- **Problem to work on**
How many lines of the data include the string "about"? State that number alone.
** Opening Extracted information block **
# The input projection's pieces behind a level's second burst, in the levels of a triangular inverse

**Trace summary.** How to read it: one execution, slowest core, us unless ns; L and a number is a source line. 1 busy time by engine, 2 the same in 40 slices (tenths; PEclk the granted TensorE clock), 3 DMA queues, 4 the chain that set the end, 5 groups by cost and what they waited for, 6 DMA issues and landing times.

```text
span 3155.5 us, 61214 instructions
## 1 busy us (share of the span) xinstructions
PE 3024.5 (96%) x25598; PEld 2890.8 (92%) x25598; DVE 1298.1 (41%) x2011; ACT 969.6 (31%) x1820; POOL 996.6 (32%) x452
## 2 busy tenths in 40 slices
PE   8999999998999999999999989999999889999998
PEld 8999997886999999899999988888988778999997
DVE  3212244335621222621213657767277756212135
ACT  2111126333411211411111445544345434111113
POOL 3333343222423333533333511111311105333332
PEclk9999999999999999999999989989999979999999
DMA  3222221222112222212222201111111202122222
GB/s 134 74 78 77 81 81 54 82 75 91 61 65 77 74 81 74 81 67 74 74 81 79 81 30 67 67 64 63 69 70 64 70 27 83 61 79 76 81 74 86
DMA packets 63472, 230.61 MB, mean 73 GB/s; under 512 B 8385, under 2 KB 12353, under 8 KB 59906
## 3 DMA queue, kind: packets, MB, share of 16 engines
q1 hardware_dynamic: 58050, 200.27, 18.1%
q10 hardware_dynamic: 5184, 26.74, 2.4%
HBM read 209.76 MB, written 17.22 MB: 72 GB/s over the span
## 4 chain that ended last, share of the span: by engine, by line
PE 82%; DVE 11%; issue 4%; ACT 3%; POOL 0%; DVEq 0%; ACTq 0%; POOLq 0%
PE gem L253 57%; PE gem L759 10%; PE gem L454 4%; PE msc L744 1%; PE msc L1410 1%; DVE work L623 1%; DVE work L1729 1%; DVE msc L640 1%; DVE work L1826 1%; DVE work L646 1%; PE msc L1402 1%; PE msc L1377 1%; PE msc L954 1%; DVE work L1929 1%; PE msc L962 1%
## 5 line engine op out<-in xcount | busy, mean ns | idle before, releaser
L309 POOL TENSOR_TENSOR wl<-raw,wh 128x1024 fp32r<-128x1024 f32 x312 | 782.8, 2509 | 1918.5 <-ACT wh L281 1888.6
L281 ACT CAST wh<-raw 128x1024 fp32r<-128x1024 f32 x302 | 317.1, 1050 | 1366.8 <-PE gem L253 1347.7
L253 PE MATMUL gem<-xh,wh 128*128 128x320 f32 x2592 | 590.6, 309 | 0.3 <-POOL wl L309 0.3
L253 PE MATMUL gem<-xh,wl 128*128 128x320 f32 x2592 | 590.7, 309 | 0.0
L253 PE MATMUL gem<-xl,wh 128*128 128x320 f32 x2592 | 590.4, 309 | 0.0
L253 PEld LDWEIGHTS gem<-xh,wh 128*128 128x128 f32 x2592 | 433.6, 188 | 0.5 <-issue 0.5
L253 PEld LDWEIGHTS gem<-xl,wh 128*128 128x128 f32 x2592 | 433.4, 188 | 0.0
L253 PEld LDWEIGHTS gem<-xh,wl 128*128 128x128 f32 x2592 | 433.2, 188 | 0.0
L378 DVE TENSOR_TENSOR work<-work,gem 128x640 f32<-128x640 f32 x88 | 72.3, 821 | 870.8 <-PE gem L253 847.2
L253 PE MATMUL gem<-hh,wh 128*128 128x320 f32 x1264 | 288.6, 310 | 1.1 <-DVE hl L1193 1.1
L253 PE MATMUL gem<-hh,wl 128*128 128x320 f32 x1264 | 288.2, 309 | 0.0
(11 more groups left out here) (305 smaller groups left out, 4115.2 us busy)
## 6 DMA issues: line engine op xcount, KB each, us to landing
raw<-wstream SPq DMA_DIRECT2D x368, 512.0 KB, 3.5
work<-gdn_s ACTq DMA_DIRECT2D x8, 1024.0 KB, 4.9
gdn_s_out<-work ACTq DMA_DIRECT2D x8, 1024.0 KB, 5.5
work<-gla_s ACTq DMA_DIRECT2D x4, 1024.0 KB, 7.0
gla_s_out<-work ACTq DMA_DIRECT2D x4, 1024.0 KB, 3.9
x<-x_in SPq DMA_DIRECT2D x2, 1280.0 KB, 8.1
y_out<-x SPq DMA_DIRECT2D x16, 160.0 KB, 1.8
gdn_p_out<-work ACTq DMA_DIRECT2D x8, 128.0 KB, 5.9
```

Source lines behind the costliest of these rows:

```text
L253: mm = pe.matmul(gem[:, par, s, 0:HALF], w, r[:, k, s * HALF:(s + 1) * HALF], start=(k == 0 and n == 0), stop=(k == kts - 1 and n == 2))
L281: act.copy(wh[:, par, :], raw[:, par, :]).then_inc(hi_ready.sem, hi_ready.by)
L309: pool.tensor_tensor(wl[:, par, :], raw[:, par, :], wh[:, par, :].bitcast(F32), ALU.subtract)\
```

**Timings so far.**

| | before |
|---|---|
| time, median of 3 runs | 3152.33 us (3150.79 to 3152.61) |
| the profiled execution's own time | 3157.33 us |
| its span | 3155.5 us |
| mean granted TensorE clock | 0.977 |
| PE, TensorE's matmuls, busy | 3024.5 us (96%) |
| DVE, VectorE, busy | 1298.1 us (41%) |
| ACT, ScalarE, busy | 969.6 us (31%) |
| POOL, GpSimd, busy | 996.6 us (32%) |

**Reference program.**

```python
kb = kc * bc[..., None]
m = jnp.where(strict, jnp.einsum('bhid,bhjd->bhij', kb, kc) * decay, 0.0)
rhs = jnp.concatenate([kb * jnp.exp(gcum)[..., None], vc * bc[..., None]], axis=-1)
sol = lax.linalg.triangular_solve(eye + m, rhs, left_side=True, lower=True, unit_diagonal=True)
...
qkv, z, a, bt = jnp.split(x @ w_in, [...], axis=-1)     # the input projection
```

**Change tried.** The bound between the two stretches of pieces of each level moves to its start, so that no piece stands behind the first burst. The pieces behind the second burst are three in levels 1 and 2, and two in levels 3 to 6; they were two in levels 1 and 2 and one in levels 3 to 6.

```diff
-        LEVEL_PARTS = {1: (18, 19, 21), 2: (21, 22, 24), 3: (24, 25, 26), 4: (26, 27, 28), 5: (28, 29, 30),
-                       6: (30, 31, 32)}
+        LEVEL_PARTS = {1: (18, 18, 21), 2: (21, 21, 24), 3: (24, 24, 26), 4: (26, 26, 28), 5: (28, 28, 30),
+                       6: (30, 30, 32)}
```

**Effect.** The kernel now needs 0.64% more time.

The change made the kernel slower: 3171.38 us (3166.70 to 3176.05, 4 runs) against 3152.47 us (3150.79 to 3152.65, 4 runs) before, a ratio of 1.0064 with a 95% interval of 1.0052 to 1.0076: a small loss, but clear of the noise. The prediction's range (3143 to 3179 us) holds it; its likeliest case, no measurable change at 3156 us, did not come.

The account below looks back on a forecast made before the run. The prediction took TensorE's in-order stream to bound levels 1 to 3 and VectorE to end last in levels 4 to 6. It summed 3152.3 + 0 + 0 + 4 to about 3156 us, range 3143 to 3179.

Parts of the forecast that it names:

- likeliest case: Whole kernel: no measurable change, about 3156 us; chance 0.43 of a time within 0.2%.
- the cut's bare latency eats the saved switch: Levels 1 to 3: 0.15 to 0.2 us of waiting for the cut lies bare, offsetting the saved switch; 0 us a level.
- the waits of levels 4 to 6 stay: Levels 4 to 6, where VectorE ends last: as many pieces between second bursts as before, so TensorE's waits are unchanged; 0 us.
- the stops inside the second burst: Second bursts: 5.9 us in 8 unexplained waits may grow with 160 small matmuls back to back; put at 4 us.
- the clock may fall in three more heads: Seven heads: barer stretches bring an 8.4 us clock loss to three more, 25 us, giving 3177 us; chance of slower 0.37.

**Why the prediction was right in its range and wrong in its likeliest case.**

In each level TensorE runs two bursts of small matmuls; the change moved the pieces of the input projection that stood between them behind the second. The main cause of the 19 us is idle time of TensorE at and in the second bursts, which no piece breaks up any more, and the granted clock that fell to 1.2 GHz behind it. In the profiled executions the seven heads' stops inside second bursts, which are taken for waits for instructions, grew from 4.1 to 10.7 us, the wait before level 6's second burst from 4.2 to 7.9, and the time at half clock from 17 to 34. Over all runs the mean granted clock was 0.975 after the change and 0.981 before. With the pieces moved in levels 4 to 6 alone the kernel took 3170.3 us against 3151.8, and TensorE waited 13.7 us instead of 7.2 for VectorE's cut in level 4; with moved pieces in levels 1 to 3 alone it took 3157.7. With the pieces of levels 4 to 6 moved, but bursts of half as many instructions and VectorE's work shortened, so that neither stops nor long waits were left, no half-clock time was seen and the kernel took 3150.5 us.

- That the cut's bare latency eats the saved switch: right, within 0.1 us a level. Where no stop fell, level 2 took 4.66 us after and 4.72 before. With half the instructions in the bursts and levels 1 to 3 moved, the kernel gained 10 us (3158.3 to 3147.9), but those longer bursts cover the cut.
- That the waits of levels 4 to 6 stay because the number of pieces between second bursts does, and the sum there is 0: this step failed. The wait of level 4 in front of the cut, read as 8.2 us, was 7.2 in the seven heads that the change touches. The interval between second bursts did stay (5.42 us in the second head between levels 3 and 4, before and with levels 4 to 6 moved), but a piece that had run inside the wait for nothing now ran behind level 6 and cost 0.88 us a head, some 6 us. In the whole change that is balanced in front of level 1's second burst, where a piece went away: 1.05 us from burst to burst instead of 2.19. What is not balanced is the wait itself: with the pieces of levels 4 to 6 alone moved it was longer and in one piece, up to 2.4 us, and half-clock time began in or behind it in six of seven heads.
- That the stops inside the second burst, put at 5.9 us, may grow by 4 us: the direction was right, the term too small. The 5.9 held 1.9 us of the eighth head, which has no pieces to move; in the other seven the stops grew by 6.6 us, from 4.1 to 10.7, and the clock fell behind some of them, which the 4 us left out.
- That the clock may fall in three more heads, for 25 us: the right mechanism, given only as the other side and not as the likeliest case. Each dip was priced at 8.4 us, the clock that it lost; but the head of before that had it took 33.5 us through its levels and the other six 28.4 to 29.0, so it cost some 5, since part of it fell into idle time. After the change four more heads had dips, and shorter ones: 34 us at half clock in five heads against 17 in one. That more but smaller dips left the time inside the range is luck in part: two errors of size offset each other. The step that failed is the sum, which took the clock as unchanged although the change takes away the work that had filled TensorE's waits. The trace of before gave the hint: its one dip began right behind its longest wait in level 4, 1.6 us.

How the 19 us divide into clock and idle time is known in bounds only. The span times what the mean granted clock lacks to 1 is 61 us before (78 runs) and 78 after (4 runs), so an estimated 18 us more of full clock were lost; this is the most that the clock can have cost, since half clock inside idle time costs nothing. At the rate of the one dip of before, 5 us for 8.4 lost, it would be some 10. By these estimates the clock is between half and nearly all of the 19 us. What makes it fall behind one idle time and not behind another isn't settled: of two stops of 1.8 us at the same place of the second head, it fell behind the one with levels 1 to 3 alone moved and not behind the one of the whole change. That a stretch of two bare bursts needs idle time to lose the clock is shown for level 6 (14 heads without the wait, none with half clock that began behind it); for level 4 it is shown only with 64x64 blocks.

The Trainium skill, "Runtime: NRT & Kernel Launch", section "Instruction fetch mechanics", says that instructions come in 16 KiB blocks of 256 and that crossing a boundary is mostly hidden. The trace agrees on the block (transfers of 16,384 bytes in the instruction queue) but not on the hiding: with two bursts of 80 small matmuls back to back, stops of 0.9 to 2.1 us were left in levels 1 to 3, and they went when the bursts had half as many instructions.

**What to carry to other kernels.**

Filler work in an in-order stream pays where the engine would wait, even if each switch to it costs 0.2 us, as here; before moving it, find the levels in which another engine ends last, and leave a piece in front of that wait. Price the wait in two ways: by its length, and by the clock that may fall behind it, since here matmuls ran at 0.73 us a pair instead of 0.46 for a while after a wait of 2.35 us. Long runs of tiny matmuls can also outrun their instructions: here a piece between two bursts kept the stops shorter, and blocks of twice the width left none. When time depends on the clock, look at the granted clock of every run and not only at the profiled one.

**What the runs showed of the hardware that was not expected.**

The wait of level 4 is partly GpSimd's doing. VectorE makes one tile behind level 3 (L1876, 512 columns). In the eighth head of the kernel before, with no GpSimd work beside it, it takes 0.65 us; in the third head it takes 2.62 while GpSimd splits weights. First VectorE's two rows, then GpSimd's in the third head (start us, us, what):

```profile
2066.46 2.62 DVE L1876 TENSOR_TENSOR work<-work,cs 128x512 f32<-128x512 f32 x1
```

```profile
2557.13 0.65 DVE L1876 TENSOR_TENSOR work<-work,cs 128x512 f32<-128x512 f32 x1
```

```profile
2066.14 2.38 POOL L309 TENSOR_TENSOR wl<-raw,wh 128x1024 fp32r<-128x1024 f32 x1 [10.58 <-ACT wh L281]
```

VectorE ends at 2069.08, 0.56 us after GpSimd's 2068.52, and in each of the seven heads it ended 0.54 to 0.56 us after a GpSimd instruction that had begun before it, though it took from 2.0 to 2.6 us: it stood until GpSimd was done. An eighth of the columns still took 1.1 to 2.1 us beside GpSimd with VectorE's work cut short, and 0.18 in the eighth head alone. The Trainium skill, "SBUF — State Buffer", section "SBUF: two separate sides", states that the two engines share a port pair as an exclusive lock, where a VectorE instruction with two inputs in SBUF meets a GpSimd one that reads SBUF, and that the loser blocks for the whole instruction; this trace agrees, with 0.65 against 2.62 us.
** Closing Extracted information block **
- **Output**
2